[Data excerpts]
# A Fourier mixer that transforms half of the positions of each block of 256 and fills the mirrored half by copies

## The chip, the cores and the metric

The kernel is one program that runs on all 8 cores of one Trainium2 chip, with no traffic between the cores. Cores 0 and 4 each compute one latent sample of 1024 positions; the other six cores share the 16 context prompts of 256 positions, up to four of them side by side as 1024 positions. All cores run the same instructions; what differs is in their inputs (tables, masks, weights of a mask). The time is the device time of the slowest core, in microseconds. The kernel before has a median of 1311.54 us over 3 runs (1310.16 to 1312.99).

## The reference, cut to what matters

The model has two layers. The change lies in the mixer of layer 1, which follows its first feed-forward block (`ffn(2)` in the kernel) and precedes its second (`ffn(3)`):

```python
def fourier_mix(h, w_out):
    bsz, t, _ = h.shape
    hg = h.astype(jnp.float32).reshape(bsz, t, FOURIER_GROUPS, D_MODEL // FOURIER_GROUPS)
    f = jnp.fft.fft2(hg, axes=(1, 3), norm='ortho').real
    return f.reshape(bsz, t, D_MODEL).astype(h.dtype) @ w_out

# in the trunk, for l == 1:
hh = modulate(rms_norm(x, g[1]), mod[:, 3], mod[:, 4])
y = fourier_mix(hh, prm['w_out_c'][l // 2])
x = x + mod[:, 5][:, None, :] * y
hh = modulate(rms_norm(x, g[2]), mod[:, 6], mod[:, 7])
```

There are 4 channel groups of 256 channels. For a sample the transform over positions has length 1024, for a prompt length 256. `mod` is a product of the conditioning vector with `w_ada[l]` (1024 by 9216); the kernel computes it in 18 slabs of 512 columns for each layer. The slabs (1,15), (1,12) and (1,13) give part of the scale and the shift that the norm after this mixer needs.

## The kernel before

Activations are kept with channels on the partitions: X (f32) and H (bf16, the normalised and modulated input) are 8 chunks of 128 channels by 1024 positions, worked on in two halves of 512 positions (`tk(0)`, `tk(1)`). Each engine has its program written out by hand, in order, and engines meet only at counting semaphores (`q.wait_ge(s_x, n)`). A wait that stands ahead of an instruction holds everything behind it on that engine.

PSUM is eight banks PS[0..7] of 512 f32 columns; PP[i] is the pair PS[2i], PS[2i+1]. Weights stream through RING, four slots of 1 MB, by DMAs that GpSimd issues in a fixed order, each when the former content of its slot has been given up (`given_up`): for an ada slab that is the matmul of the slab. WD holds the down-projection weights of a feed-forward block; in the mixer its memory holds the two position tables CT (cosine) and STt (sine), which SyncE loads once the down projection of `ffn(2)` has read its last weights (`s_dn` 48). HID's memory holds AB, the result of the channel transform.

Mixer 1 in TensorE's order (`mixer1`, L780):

Task brief ::
Each record must be repeated exactly as it appears above.

The answer ::
# A Fourier mixer that transforms half of the positions of each block of 256 and fills the mirrored half by copies

## The chip, the cores and the metric

The kernel is one program that runs on all 8 cores of one Trainium2 chip, with no traffic between the cores. Cores 0 and 4 each compute one latent sample of 1024 positions; the other six cores share the 16 context prompts of 256 positions, up to four of them side by side as 1024 positions. All cores run the same instructions; what differs is in their inputs (tables, masks, weights of a mask). The time is the device time of the slowest core, in microseconds. The kernel before has a median of 1311.54 us over 3 runs (1310.16 to 1312.99).

## The reference, cut to what matters

The model has two layers. The change lies in the mixer of layer 1, which follows its first feed-forward block (`ffn(2)` in the kernel) and precedes its second (`ffn(3)`):

```python
def fourier_mix(h, w_out):
    bsz, t, _ = h.shape
    hg = h.astype(jnp.float32).reshape(bsz, t, FOURIER_GROUPS, D_MODEL // FOURIER_GROUPS)
    f = jnp.fft.fft2(hg, axes=(1, 3), norm='ortho').real
    return f.reshape(bsz, t, D_MODEL).astype(h.dtype) @ w_out

# in the trunk, for l == 1:
hh = modulate(rms_norm(x, g[1]), mod[:, 3], mod[:, 4])
y = fourier_mix(hh, prm['w_out_c'][l // 2])
x = x + mod[:, 5][:, None, :] * y
hh = modulate(rms_norm(x, g[2]), mod[:, 6], mod[:, 7])
```

There are 4 channel groups of 256 channels. For a sample the transform over positions has length 1024, for a prompt length 256. `mod` is a product of the conditioning vector with `w_ada[l]` (1024 by 9216); the kernel computes it in 18 slabs of 512 columns for each layer. The slabs (1,15), (1,12) and (1,13) give part of the scale and the shift that the norm after this mixer needs.

## The kernel before

Activations are kept with channels on the partitions: X (f32) and H (bf16, the normalised and modulated input) are 8 chunks of 128 channels by 1024 positions, worked on in two halves of 512 positions (`tk(0)`, `tk(1)`). Each engine has its program written out by hand, in order, and engines meet only at counting semaphores (`q.wait_ge(s_x, n)`). A wait that stands ahead of an instruction holds everything behind it on that engine.

PSUM is eight banks PS[0..7] of 512 f32 columns; PP[i] is the pair PS[2i], PS[2i+1]. Weights stream through RING, four slots of 1 MB, by DMAs that GpSimd issues in a fixed order, each when the former content of its slot has been given up (`given_up`): for an ada slab that is the matmul of the slab. WD holds the down-projection weights of a feed-forward block; in the mixer its memory holds the two position tables CT (cosine) and STt (sine), which SyncE loads once the down projection of `ffn(2)` has read its last weights (`s_dn` 48). HID's memory holds AB, the result of the channel transform.

Mixer 1 in TensorE's order (`mixer1`, L780):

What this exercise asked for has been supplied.